» Required action
Each line from the one that has "In all eight" through the final line of the listing is to be written out exactly, and no other line is.
[Start of Attachment]
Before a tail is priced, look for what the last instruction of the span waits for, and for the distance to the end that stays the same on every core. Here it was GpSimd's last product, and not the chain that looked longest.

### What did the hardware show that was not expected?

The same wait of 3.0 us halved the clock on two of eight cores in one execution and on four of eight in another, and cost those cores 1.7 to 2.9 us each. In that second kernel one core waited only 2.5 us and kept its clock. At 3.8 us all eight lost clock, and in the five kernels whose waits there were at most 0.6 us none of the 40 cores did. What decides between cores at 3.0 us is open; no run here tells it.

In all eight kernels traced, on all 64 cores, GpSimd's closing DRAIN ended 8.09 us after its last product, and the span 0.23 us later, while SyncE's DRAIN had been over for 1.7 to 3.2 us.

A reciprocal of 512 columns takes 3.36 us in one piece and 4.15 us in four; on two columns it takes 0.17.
[End of Attachment]
» Result of this exercise
In all eight kernels traced, on all 64 cores, GpSimd's closing DRAIN ended 8.09 us after its last product, and the span 0.23 us later, while SyncE's DRAIN had been over for 1.7 to 3.2 us.

A reciprocal of 512 columns takes 3.36 us in one piece and 4.15 us in four; on two columns it takes 0.17.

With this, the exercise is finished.